### Task item
Repeat each entry below exactly.
Dataset excerpts START
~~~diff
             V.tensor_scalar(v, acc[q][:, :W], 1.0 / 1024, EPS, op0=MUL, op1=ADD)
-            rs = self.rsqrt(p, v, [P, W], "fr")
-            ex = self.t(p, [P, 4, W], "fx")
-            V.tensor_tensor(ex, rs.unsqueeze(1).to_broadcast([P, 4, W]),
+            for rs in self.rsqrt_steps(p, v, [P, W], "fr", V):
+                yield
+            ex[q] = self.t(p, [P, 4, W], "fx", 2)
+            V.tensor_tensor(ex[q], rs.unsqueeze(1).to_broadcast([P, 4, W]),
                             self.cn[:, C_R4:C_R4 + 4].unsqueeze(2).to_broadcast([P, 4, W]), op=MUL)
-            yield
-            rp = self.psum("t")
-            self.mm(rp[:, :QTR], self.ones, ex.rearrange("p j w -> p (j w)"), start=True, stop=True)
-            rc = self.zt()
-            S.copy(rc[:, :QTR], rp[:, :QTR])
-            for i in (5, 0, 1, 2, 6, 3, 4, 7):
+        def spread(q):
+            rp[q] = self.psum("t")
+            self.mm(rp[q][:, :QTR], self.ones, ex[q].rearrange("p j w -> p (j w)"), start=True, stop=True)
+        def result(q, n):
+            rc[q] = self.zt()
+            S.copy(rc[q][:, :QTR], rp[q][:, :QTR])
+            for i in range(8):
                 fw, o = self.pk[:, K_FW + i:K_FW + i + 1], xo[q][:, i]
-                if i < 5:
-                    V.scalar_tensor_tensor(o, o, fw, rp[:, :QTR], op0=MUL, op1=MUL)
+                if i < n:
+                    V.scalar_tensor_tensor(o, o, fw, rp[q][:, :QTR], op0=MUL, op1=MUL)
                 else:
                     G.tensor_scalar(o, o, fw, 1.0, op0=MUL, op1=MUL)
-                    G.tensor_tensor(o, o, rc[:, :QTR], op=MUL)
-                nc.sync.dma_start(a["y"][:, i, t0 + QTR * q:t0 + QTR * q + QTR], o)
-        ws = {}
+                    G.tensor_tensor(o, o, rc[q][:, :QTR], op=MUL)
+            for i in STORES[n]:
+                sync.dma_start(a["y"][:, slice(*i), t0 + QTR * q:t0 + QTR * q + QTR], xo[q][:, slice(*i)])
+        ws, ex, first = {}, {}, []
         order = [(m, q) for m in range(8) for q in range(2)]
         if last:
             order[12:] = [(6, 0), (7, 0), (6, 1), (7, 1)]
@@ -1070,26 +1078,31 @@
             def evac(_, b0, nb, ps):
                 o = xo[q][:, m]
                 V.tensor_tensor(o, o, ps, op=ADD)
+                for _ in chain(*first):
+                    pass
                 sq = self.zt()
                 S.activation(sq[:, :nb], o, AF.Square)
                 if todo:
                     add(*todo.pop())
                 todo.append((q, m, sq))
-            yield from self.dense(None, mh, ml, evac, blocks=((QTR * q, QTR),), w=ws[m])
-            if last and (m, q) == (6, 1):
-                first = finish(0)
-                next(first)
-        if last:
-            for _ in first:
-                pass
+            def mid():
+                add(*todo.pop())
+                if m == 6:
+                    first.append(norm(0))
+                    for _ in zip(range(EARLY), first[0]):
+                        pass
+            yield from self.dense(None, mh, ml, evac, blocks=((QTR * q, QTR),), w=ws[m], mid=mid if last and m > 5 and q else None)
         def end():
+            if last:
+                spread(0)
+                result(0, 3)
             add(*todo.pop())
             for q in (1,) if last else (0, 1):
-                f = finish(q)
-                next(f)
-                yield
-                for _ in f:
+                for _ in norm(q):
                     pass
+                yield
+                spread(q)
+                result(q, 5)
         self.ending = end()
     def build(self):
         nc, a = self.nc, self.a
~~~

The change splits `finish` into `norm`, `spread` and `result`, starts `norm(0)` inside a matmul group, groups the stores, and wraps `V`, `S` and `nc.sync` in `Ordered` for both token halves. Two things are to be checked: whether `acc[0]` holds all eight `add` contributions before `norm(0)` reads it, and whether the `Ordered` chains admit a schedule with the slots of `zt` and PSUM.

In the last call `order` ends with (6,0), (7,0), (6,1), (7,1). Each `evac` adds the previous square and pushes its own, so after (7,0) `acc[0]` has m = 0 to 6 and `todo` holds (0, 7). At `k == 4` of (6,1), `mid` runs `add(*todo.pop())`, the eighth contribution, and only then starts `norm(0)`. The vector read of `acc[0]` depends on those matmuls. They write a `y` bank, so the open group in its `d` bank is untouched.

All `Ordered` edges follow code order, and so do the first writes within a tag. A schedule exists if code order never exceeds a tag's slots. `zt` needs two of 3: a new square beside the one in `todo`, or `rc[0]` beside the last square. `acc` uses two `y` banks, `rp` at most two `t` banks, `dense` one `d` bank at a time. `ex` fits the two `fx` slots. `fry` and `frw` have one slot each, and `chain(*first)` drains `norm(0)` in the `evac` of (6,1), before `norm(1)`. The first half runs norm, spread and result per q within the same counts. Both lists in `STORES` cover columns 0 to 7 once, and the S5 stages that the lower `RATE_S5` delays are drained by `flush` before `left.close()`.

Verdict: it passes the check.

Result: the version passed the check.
Dataset excerpts END
### Exercise response
~~~diff
             V.tensor_scalar(v, acc[q][:, :W], 1.0 / 1024, EPS, op0=MUL, op1=ADD)
-            rs = self.rsqrt(p, v, [P, W], "fr")
-            ex = self.t(p, [P, 4, W], "fx")
-            V.tensor_tensor(ex, rs.unsqueeze(1).to_broadcast([P, 4, W]),
+            for rs in self.rsqrt_steps(p, v, [P, W], "fr", V):
+                yield
+            ex[q] = self.t(p, [P, 4, W], "fx", 2)
+            V.tensor_tensor(ex[q], rs.unsqueeze(1).to_broadcast([P, 4, W]),
                             self.cn[:, C_R4:C_R4 + 4].unsqueeze(2).to_broadcast([P, 4, W]), op=MUL)
-            yield
-            rp = self.psum("t")
-            self.mm(rp[:, :QTR], self.ones, ex.rearrange("p j w -> p (j w)"), start=True, stop=True)
-            rc = self.zt()
-            S.copy(rc[:, :QTR], rp[:, :QTR])
-            for i in (5, 0, 1, 2, 6, 3, 4, 7):
+        def spread(q):
+            rp[q] = self.psum("t")
+            self.mm(rp[q][:, :QTR], self.ones, ex[q].rearrange("p j w -> p (j w)"), start=True, stop=True)
+        def result(q, n):
+            rc[q] = self.zt()
+            S.copy(rc[q][:, :QTR], rp[q][:, :QTR])
+            for i in range(8):
                 fw, o = self.pk[:, K_FW + i:K_FW + i + 1], xo[q][:, i]
-                if i < 5:
-                    V.scalar_tensor_tensor(o, o, fw, rp[:, :QTR], op0=MUL, op1=MUL)
+                if i < n:
+                    V.scalar_tensor_tensor(o, o, fw, rp[q][:, :QTR], op0=MUL, op1=MUL)
                 else:
                     G.tensor_scalar(o, o, fw, 1.0, op0=MUL, op1=MUL)
-                    G.tensor_tensor(o, o, rc[:, :QTR], op=MUL)
-                nc.sync.dma_start(a["y"][:, i, t0 + QTR * q:t0 + QTR * q + QTR], o)
-        ws = {}
+                    G.tensor_tensor(o, o, rc[q][:, :QTR], op=MUL)
+            for i in STORES[n]:
+                sync.dma_start(a["y"][:, slice(*i), t0 + QTR * q:t0 + QTR * q + QTR], xo[q][:, slice(*i)])
+        ws, ex, first = {}, {}, []
         order = [(m, q) for m in range(8) for q in range(2)]
         if last:
             order[12:] = [(6, 0), (7, 0), (6, 1), (7, 1)]
@@ -1070,26 +1078,31 @@
             def evac(_, b0, nb, ps):
                 o = xo[q][:, m]
                 V.tensor_tensor(o, o, ps, op=ADD)
+                for _ in chain(*first):
+                    pass
                 sq = self.zt()
                 S.activation(sq[:, :nb], o, AF.Square)
                 if todo:
                     add(*todo.pop())
                 todo.append((q, m, sq))
-            yield from self.dense(None, mh, ml, evac, blocks=((QTR * q, QTR),), w=ws[m])
-            if last and (m, q) == (6, 1):
-                first = finish(0)
-                next(first)
-        if last:
-            for _ in first:
-                pass
+            def mid():
+                add(*todo.pop())
+                if m == 6:
+                    first.append(norm(0))
+                    for _ in zip(range(EARLY), first[0]):
+                        pass
+            yield from self.dense(None, mh, ml, evac, blocks=((QTR * q, QTR),), w=ws[m], mid=mid if last and m > 5 and q else None)
         def end():
+            if last:
+                spread(0)
+                result(0, 3)
             add(*todo.pop())
             for q in (1,) if last else (0, 1):
-                f = finish(q)
-                next(f)
-                yield
-                for _ in f:
+                for _ in norm(q):
                     pass
+                yield
+                spread(q)
+                result(q, 5)
         self.ending = end()
     def build(self):
         nc, a = self.nc, self.a
~~~

The change splits `finish` into `norm`, `spread` and `result`, starts `norm(0)` inside a matmul group, groups the stores, and wraps `V`, `S` and `nc.sync` in `Ordered` for both token halves. Two things are to be checked: whether `acc[0]` holds all eight `add` contributions before `norm(0)` reads it, and whether the `Ordered` chains admit a schedule with the slots of `zt` and PSUM.

In the last call `order` ends with (6,0), (7,0), (6,1), (7,1). Each `evac` adds the previous square and pushes its own, so after (7,0) `acc[0]` has m = 0 to 6 and `todo` holds (0, 7). At `k == 4` of (6,1), `mid` runs `add(*todo.pop())`, the eighth contribution, and only then starts `norm(0)`. The vector read of `acc[0]` depends on those matmuls. They write a `y` bank, so the open group in its `d` bank is untouched.

All `Ordered` edges follow code order, and so do the first writes within a tag. A schedule exists if code order never exceeds a tag's slots. `zt` needs two of 3: a new square beside the one in `todo`, or `rc[0]` beside the last square. `acc` uses two `y` banks, `rp` at most two `t` banks, `dense` one `d` bank at a time. `ex` fits the two `fx` slots. `fry` and `frw` have one slot each, and `chain(*first)` drains `norm(0)` in the `evac` of (6,1), before `norm(1)`. The first half runs norm, spread and result per q within the same counts. Both lists in `STORES` cover columns 0 to 7 once, and the S5 stages that the lower `RATE_S5` delays are drained by `flush` before `left.close()`.

Verdict: it passes the check.

Result: the version passed the check.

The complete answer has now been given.